*** Block opens ***

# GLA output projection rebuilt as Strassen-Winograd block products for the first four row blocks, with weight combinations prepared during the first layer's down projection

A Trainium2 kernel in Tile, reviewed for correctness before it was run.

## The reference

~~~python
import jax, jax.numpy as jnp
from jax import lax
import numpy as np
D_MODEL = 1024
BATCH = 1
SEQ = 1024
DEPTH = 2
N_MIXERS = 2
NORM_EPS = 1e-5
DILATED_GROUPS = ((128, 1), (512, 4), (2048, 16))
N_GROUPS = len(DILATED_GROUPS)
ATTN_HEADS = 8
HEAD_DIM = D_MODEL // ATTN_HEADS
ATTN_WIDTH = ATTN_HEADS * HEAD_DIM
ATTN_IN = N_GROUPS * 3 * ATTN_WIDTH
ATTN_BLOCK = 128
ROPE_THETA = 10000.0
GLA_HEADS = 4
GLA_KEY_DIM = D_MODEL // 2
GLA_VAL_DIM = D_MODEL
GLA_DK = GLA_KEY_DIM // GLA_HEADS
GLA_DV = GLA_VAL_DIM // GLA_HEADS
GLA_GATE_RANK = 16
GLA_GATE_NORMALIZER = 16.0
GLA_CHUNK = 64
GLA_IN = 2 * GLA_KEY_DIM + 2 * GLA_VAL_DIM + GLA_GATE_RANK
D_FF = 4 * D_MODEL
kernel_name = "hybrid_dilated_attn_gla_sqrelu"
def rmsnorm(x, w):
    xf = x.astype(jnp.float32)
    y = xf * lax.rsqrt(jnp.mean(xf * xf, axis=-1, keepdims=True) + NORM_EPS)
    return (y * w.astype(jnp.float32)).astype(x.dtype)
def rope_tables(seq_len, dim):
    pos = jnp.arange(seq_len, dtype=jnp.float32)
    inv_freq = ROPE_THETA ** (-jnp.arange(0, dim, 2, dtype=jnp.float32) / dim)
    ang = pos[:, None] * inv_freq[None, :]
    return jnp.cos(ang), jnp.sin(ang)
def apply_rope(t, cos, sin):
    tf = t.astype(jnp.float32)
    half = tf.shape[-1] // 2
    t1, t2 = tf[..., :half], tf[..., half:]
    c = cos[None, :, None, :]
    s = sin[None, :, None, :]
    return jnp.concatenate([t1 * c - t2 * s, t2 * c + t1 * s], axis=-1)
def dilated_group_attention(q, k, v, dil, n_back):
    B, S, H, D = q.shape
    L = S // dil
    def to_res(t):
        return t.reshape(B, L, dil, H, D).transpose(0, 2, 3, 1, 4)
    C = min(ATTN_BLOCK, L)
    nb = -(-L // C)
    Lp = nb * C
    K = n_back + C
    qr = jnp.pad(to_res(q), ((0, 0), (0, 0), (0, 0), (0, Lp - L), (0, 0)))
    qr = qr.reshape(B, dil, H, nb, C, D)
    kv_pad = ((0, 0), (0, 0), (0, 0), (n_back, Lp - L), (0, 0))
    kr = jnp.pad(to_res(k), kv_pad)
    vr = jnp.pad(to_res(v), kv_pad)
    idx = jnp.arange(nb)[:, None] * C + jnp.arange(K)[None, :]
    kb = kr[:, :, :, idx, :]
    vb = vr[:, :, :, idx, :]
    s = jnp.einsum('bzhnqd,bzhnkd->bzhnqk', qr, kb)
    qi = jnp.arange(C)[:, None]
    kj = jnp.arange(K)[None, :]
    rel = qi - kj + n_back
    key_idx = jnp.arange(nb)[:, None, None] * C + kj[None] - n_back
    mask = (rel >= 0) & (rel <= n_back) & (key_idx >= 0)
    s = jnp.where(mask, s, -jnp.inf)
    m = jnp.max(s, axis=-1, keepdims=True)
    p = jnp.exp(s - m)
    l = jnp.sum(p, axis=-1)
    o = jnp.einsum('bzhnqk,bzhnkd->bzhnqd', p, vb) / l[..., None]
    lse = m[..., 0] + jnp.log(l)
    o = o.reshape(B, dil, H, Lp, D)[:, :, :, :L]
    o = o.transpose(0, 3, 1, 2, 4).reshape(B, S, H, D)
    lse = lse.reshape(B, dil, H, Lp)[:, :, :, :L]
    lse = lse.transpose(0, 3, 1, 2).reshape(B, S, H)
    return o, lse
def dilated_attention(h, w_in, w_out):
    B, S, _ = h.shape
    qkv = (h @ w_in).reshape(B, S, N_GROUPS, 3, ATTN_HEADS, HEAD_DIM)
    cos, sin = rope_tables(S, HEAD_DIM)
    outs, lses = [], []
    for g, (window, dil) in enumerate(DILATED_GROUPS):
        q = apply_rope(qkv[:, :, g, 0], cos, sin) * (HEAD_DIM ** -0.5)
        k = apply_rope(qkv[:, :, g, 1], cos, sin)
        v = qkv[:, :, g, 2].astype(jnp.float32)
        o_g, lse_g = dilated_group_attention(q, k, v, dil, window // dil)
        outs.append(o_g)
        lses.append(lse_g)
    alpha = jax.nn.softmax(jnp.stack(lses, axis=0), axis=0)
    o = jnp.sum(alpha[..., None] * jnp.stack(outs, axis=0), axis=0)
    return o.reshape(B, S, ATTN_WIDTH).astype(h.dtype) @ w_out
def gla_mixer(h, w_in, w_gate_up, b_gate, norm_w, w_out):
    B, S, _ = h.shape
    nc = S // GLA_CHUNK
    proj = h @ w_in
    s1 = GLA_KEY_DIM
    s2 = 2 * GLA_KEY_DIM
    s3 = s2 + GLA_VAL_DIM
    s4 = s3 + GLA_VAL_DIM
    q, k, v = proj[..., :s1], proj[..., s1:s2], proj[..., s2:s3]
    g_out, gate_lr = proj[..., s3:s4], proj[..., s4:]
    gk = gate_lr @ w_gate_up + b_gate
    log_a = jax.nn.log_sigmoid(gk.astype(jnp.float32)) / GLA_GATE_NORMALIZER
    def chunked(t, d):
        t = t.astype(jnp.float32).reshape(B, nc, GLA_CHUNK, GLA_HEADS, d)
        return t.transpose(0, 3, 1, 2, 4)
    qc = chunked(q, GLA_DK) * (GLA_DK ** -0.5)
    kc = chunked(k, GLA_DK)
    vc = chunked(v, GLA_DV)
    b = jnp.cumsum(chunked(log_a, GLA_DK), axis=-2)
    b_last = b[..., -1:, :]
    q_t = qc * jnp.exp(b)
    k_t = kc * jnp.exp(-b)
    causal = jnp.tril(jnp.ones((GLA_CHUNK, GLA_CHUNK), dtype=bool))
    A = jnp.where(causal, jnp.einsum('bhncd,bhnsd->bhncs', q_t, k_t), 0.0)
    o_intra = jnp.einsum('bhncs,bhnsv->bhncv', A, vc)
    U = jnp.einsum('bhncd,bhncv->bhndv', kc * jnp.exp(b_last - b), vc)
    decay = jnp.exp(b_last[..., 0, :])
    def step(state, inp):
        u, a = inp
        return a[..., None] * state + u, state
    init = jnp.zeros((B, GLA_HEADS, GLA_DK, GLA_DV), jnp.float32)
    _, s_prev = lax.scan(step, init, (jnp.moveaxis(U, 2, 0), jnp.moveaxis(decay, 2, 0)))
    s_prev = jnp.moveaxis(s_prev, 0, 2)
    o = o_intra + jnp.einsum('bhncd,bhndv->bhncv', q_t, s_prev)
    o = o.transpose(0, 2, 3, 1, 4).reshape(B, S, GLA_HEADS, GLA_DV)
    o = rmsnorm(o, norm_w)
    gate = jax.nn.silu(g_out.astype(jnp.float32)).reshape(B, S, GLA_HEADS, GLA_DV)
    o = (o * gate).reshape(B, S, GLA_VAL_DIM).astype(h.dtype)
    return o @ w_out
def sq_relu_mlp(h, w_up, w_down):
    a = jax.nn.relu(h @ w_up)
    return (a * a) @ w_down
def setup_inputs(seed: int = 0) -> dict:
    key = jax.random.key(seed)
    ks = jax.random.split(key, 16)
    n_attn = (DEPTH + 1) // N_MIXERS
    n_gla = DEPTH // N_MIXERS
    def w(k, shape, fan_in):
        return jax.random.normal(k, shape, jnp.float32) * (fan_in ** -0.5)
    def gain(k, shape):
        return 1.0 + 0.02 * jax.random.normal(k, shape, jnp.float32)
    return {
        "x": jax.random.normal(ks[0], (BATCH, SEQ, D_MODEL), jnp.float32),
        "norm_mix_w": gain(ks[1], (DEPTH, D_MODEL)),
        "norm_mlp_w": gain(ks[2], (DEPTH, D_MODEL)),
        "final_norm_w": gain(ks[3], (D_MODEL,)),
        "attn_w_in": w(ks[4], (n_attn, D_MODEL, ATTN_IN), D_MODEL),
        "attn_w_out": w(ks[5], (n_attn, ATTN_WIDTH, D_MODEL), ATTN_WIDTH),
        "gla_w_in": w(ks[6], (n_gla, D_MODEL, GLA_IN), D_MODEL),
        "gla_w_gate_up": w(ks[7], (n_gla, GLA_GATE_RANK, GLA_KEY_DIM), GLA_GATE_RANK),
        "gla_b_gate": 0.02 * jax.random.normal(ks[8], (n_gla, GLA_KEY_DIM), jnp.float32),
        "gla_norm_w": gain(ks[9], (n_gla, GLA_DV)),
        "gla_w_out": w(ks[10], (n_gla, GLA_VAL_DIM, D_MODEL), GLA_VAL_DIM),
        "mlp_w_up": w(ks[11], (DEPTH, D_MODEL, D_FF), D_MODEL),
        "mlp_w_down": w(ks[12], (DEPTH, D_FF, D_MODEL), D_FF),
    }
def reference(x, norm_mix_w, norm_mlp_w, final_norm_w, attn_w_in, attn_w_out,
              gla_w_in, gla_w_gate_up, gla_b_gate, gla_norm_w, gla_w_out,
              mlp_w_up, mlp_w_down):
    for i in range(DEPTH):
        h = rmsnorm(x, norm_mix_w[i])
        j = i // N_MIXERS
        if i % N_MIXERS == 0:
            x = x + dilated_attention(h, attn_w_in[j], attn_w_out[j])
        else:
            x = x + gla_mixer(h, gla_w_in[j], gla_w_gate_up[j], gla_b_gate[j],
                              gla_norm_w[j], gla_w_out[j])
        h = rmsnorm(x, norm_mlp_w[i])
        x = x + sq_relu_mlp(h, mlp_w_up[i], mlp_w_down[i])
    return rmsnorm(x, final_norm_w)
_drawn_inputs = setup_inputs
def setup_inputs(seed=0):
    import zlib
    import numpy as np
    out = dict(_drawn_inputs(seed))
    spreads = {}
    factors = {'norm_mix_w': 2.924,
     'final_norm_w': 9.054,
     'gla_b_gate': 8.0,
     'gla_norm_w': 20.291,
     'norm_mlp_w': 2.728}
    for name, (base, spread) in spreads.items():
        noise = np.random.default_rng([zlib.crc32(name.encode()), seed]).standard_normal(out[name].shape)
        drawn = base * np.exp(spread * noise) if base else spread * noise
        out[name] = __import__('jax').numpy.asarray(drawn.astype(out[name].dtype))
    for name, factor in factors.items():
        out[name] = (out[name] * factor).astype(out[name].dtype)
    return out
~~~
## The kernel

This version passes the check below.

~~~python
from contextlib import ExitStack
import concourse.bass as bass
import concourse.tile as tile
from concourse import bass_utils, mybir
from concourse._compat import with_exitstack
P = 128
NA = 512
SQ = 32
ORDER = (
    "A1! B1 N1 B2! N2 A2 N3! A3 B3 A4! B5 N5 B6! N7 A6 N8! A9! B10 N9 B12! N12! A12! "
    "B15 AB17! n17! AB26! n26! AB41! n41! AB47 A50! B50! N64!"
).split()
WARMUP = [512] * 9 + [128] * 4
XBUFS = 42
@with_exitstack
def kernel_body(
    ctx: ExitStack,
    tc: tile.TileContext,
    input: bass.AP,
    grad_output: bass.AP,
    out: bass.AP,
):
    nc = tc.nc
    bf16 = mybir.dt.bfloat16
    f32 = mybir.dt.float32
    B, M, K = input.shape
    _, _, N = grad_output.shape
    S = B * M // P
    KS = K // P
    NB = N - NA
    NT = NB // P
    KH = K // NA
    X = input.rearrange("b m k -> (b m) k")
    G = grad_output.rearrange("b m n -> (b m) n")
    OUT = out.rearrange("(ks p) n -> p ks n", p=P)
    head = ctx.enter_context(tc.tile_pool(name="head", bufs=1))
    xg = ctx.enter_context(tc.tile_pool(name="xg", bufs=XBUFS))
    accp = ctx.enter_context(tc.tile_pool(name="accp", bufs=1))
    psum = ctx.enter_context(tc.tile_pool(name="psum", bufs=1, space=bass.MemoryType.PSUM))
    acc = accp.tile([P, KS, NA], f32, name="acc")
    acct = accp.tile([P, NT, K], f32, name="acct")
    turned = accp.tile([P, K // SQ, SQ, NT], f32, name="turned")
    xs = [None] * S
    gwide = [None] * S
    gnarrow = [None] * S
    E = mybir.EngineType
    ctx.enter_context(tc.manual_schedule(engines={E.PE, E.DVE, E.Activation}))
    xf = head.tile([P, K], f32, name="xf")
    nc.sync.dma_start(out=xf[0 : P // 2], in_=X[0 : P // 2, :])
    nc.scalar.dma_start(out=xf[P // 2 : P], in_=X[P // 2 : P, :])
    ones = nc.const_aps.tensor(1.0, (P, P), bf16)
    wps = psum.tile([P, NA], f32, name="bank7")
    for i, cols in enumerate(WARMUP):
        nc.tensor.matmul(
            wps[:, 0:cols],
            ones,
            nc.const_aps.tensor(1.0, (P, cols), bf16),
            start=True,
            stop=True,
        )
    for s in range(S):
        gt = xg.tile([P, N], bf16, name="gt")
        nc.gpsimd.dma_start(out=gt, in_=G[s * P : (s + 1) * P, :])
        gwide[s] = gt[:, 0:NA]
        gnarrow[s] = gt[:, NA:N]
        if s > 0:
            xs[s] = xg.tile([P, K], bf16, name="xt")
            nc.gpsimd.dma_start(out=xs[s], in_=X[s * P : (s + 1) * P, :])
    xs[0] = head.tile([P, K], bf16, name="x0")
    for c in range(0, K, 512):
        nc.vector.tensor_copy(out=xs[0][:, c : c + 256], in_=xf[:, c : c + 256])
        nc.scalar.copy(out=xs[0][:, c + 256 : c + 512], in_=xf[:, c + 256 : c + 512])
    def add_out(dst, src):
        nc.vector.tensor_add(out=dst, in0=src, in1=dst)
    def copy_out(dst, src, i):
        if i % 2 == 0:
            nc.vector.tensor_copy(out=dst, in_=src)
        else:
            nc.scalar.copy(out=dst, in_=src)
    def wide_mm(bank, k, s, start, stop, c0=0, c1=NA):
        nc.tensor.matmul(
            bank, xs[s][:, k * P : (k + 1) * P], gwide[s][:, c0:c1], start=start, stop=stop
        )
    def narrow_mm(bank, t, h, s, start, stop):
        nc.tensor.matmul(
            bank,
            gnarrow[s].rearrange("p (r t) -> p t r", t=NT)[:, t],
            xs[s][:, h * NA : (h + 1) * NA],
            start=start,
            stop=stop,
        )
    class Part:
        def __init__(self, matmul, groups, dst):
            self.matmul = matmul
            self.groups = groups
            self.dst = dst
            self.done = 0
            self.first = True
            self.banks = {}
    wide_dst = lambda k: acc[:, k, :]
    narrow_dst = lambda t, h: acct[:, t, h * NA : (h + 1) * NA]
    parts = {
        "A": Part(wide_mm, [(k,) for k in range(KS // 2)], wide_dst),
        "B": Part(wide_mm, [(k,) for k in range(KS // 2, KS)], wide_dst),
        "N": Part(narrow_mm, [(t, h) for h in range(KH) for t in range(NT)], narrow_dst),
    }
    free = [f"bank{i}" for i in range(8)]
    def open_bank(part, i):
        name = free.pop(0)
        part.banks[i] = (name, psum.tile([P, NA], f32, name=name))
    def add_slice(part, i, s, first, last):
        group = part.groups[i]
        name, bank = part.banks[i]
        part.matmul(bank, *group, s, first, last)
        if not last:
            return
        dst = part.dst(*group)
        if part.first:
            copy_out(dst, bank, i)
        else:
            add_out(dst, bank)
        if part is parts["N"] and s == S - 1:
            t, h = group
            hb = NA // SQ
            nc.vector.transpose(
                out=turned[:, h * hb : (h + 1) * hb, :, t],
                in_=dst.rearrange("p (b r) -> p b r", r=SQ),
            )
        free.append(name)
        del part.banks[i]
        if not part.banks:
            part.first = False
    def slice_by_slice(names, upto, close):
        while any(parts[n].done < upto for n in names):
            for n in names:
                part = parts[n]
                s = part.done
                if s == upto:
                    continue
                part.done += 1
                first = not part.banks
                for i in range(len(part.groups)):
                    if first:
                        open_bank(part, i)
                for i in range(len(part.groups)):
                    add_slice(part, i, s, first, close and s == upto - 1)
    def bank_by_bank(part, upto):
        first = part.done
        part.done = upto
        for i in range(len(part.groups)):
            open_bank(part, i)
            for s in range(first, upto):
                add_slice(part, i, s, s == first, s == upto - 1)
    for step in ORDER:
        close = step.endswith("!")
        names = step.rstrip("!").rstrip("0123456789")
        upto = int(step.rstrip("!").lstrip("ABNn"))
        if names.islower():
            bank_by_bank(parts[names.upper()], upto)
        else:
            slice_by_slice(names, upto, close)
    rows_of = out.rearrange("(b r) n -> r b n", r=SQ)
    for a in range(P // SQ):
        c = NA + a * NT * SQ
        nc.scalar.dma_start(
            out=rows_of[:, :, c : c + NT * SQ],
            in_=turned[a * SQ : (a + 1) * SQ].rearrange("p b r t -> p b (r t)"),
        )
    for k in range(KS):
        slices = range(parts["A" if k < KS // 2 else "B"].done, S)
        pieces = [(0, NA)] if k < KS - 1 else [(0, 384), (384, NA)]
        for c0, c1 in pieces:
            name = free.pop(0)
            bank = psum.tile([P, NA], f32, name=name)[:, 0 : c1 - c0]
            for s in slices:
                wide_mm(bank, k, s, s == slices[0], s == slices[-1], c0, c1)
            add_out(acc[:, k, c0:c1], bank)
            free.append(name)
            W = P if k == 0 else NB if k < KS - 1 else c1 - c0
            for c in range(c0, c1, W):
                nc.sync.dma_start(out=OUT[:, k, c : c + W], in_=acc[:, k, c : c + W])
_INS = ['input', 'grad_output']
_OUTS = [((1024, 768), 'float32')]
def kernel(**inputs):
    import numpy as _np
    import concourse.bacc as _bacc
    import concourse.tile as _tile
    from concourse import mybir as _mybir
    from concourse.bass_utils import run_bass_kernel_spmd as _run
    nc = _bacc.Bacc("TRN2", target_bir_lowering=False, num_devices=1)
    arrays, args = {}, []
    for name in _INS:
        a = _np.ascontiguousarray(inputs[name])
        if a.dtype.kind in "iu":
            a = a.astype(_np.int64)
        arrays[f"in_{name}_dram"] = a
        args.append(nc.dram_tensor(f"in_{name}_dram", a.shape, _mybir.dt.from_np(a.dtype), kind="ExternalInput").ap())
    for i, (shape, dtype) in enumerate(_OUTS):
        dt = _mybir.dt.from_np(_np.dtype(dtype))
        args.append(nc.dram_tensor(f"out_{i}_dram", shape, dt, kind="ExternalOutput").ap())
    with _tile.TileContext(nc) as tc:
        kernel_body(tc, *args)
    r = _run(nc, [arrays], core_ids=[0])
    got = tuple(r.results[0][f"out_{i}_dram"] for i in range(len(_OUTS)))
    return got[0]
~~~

*** Block closes ***

→ Directions
Above are the entries. Copy exactly the part that opens with the line containing "lse = lse.transpose(0, 3, 1, 2).reshape(B, S, H)" and closes with the line containing "o = o_intra", and no more.

→ Task response
    lse = lse.transpose(0, 3, 1, 2).reshape(B, S, H)
    return o, lse
def dilated_attention(h, w_in, w_out):
    B, S, _ = h.shape
    qkv = (h @ w_in).reshape(B, S, N_GROUPS, 3, ATTN_HEADS, HEAD_DIM)
    cos, sin = rope_tables(S, HEAD_DIM)
    outs, lses = [], []
    for g, (window, dil) in enumerate(DILATED_GROUPS):
        q = apply_rope(qkv[:, :, g, 0], cos, sin) * (HEAD_DIM ** -0.5)
        k = apply_rope(qkv[:, :, g, 1], cos, sin)
        v = qkv[:, :, g, 2].astype(jnp.float32)
        o_g, lse_g = dilated_group_attention(q, k, v, dil, window // dil)
        outs.append(o_g)
        lses.append(lse_g)
    alpha = jax.nn.softmax(jnp.stack(lses, axis=0), axis=0)
    o = jnp.sum(alpha[..., None] * jnp.stack(outs, axis=0), axis=0)
    return o.reshape(B, S, ATTN_WIDTH).astype(h.dtype) @ w_out
def gla_mixer(h, w_in, w_gate_up, b_gate, norm_w, w_out):
    B, S, _ = h.shape
    nc = S // GLA_CHUNK
    proj = h @ w_in
    s1 = GLA_KEY_DIM
    s2 = 2 * GLA_KEY_DIM
    s3 = s2 + GLA_VAL_DIM
    s4 = s3 + GLA_VAL_DIM
    q, k, v = proj[..., :s1], proj[..., s1:s2], proj[..., s2:s3]
    g_out, gate_lr = proj[..., s3:s4], proj[..., s4:]
    gk = gate_lr @ w_gate_up + b_gate
    log_a = jax.nn.log_sigmoid(gk.astype(jnp.float32)) / GLA_GATE_NORMALIZER
    def chunked(t, d):
        t = t.astype(jnp.float32).reshape(B, nc, GLA_CHUNK, GLA_HEADS, d)
        return t.transpose(0, 3, 1, 2, 4)
    qc = chunked(q, GLA_DK) * (GLA_DK ** -0.5)
    kc = chunked(k, GLA_DK)
    vc = chunked(v, GLA_DV)
    b = jnp.cumsum(chunked(log_a, GLA_DK), axis=-2)
    b_last = b[..., -1:, :]
    q_t = qc * jnp.exp(b)
    k_t = kc * jnp.exp(-b)
    causal = jnp.tril(jnp.ones((GLA_CHUNK, GLA_CHUNK), dtype=bool))
    A = jnp.where(causal, jnp.einsum('bhncd,bhnsd->bhncs', q_t, k_t), 0.0)
    o_intra = jnp.einsum('bhncs,bhnsv->bhncv', A, vc)
    U = jnp.einsum('bhncd,bhncv->bhndv', kc * jnp.exp(b_last - b), vc)
    decay = jnp.exp(b_last[..., 0, :])
    def step(state, inp):
        u, a = inp
        return a[..., None] * state + u, state
    init = jnp.zeros((B, GLA_HEADS, GLA_DK, GLA_DV), jnp.float32)
    _, s_prev = lax.scan(step, init, (jnp.moveaxis(U, 2, 0), jnp.moveaxis(decay, 2, 0)))
    s_prev = jnp.moveaxis(s_prev, 0, 2)
    o = o_intra + jnp.einsum('bhncd,bhndv->bhncv', q_t, s_prev)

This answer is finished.